## [Listed records]
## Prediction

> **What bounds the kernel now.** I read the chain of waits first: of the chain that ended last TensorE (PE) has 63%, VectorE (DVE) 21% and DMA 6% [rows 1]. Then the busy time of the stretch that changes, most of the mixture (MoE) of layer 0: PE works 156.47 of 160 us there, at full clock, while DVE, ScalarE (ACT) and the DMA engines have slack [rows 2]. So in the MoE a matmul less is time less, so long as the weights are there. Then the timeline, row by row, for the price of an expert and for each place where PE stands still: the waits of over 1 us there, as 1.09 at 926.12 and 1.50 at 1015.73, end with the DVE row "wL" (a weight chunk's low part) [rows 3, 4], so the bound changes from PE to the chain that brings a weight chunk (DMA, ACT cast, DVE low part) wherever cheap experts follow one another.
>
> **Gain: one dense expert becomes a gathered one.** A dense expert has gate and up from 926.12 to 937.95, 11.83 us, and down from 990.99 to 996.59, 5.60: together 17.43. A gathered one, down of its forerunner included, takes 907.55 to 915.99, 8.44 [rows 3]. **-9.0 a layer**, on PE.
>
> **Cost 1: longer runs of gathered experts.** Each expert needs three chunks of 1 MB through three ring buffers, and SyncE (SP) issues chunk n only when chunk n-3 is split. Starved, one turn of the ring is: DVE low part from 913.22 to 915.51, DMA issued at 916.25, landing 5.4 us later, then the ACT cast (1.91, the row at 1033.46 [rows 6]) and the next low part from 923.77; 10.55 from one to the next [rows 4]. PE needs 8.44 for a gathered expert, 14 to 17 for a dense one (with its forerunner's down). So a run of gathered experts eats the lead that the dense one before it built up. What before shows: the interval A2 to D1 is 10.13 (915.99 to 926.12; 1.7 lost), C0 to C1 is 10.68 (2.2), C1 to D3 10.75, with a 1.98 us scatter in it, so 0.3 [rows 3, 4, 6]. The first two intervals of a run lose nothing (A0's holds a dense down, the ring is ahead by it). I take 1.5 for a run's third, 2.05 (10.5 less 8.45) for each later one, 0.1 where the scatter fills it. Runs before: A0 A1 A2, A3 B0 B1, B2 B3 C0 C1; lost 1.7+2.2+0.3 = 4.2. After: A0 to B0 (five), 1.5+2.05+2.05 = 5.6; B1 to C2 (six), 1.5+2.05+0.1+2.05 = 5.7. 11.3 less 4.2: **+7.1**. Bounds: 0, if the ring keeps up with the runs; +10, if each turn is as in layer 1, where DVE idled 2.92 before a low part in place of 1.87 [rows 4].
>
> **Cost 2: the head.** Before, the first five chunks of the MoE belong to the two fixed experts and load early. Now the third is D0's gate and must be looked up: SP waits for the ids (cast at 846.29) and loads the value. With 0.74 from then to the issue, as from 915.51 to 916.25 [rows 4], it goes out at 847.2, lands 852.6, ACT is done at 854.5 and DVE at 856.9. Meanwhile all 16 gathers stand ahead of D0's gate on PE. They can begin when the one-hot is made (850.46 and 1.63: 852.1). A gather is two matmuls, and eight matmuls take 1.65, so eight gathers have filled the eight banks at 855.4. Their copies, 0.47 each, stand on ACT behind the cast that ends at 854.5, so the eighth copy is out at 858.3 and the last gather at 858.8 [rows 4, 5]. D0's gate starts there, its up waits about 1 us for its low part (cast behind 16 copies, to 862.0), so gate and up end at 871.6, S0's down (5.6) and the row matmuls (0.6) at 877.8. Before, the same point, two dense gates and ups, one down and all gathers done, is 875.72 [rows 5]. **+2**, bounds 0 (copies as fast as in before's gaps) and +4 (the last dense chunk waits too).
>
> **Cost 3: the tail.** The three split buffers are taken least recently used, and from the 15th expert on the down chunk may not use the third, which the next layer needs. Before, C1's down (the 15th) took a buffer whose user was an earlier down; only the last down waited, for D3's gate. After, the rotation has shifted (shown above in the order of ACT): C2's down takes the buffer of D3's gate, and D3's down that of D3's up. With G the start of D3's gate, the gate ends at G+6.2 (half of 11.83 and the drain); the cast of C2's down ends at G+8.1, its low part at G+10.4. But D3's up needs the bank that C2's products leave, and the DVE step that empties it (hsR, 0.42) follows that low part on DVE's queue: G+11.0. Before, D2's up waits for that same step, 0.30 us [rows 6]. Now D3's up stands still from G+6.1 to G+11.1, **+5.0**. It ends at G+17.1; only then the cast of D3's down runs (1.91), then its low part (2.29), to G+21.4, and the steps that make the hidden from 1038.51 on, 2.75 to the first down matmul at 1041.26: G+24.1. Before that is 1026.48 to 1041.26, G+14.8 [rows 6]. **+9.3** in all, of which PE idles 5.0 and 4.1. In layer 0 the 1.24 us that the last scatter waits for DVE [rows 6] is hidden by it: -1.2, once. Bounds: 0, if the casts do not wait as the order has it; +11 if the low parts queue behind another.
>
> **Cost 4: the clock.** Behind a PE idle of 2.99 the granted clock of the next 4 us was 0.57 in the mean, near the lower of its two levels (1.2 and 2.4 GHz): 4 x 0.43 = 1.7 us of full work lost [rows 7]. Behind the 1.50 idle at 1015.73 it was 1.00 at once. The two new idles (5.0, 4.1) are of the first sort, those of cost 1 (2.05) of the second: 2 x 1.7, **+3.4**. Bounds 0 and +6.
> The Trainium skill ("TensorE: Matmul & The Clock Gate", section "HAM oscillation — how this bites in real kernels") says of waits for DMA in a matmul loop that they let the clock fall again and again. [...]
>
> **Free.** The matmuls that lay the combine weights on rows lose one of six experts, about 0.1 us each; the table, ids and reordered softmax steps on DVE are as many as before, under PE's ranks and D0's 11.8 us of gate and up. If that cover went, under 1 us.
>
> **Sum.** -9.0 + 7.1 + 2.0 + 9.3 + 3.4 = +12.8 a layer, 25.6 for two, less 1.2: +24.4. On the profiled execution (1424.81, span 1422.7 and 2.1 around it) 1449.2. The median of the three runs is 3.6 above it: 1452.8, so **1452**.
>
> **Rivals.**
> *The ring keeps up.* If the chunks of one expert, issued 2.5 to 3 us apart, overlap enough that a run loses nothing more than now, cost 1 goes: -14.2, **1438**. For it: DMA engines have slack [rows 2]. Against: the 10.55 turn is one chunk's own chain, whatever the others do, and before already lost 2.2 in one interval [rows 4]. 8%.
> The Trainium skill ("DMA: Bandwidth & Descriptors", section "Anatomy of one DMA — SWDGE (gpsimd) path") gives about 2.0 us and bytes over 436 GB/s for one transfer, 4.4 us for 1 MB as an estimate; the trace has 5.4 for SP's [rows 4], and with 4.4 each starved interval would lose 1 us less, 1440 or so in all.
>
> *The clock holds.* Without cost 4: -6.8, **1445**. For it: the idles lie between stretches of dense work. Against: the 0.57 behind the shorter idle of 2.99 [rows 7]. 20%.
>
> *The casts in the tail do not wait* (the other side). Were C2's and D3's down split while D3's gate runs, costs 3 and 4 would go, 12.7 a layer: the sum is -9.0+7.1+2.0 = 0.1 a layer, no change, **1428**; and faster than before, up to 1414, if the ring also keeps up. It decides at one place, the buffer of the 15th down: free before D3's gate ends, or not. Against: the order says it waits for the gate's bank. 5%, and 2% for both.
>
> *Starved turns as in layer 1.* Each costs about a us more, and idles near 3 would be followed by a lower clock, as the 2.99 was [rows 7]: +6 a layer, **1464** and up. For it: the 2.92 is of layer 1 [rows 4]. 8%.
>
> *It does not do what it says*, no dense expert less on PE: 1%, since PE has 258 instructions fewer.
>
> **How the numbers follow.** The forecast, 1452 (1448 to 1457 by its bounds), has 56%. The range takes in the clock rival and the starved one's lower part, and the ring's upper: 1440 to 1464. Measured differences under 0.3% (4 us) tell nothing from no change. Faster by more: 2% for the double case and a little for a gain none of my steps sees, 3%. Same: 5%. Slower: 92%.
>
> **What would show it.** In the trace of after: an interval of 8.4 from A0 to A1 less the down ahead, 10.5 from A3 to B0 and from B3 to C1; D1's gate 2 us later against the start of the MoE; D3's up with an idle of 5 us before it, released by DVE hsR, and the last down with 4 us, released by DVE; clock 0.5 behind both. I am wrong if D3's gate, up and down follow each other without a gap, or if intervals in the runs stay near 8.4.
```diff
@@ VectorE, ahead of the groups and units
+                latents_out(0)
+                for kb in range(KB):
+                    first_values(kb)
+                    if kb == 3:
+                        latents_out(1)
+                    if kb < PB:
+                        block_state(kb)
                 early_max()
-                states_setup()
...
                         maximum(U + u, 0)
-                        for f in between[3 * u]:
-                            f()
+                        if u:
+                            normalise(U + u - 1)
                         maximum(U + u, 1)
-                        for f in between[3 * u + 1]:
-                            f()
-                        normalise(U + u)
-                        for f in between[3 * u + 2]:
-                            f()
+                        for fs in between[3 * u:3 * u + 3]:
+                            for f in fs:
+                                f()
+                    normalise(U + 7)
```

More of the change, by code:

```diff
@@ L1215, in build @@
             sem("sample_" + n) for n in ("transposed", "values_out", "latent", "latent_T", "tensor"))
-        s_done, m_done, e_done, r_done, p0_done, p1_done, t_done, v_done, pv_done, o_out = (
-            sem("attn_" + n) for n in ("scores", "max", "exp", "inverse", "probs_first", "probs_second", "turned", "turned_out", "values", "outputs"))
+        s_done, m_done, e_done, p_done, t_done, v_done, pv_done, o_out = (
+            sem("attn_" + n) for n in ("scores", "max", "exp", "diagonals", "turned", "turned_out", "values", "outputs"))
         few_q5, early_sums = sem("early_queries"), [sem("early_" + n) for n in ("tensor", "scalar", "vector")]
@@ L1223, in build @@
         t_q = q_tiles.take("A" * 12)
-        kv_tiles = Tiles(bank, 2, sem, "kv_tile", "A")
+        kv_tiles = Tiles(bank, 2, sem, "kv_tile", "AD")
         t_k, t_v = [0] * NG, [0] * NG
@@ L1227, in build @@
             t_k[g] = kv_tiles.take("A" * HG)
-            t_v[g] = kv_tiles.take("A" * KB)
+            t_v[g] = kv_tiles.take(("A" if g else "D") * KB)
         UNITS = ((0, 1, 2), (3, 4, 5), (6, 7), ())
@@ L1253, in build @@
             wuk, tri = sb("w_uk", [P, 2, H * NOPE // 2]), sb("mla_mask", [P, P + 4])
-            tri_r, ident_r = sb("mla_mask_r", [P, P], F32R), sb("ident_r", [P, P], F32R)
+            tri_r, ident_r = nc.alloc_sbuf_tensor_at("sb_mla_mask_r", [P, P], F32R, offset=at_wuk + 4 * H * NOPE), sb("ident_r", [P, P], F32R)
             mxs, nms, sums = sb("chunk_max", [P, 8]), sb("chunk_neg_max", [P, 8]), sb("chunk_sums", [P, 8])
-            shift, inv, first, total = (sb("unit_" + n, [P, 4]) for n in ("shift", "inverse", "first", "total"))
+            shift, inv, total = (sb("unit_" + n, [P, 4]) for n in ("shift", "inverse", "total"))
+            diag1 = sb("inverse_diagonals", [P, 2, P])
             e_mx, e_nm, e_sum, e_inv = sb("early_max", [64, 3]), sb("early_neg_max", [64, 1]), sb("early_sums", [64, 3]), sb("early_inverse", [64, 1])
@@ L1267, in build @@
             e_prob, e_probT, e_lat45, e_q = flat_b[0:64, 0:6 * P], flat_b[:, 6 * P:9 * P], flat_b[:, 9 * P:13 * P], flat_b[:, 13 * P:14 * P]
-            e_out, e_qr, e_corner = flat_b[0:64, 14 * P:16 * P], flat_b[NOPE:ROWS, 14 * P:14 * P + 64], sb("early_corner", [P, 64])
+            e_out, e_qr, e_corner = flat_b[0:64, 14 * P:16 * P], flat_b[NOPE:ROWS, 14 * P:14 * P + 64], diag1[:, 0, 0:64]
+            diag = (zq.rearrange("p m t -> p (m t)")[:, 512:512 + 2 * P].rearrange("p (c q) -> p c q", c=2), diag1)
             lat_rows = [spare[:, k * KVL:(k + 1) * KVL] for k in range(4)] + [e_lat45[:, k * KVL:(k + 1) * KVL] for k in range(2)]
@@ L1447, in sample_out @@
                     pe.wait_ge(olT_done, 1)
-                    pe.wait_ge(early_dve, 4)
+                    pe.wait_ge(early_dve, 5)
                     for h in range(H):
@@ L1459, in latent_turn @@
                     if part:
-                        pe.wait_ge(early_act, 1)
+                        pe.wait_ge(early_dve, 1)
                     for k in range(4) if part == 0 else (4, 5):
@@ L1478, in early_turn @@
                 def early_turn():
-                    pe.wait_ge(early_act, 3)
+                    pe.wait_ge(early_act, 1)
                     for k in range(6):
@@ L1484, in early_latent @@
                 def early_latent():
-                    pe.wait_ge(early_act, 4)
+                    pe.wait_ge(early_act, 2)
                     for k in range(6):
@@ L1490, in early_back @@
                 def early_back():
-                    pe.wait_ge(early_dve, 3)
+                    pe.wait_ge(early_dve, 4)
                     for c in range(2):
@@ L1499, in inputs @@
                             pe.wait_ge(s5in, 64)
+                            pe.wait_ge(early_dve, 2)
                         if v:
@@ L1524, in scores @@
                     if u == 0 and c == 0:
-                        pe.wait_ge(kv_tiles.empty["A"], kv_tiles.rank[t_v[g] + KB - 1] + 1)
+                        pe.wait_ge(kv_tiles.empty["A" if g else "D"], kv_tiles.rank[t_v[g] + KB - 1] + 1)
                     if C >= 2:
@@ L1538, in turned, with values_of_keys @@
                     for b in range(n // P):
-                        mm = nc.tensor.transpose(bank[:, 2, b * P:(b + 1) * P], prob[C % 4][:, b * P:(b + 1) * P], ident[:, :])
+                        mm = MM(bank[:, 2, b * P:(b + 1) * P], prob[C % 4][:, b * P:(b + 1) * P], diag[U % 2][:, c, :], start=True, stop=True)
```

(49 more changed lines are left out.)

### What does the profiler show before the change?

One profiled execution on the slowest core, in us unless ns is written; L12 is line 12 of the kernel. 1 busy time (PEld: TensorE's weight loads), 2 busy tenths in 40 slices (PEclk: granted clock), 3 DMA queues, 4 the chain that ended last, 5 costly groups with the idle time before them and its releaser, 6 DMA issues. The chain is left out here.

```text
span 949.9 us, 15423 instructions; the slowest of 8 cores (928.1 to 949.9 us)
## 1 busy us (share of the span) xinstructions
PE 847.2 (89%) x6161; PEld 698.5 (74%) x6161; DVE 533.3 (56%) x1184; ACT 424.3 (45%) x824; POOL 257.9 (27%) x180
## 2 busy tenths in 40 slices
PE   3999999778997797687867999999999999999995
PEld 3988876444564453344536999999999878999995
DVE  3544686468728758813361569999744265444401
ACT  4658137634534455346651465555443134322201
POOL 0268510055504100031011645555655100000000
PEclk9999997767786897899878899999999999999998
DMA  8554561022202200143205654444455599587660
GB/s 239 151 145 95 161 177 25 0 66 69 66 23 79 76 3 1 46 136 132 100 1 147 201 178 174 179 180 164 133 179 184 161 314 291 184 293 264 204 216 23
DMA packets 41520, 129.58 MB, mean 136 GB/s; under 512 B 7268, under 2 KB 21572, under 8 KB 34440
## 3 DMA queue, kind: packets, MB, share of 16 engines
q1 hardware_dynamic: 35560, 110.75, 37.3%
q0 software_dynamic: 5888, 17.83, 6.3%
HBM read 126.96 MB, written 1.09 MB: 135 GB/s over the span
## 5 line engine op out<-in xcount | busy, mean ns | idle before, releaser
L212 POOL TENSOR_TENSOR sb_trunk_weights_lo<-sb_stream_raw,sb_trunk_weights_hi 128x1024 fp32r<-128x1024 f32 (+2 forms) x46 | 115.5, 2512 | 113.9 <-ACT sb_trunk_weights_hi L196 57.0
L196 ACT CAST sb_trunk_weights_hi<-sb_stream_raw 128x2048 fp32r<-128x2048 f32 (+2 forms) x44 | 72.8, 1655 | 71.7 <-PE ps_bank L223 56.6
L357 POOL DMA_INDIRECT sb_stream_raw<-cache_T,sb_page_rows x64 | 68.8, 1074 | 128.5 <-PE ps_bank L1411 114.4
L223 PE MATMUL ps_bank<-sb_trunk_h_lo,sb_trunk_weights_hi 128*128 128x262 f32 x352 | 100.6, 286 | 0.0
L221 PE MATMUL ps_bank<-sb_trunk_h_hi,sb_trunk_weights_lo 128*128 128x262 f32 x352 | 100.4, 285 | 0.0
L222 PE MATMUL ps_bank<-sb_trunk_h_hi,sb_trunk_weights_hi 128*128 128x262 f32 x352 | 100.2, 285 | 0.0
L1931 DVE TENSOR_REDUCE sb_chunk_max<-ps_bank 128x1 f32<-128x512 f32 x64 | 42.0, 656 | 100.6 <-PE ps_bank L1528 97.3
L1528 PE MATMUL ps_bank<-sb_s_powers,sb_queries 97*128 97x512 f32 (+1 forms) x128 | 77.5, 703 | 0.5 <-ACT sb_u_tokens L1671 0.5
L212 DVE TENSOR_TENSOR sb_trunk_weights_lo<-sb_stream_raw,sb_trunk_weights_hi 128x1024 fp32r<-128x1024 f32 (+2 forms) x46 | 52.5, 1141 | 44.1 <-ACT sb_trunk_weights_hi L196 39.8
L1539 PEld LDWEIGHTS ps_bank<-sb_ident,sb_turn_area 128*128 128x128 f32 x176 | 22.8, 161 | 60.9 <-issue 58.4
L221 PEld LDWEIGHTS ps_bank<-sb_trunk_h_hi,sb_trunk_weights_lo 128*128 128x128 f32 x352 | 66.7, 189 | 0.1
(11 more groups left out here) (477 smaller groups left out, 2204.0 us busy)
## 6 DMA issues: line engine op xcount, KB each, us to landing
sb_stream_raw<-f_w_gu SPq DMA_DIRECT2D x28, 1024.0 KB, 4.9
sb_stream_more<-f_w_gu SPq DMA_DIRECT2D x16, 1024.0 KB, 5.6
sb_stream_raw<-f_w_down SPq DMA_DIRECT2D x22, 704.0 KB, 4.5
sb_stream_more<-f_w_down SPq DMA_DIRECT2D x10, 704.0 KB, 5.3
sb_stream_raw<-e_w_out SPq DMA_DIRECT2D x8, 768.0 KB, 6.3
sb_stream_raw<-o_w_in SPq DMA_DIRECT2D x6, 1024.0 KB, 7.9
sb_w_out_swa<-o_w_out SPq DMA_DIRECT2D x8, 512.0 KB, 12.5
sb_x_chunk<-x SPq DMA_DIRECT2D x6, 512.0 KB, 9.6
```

## [Problem description]
Lines holding the word "else" in the entries above are the ones to pull out. Copy them all.

## [Your response]
+            t_v[g] = kv_tiles.take(("A" if g else "D") * KB)
                     for k in range(4) if part == 0 else (4, 5):
+                        pe.wait_ge(kv_tiles.empty["A" if g else "D"], kv_tiles.rank[t_v[g] + KB - 1] + 1)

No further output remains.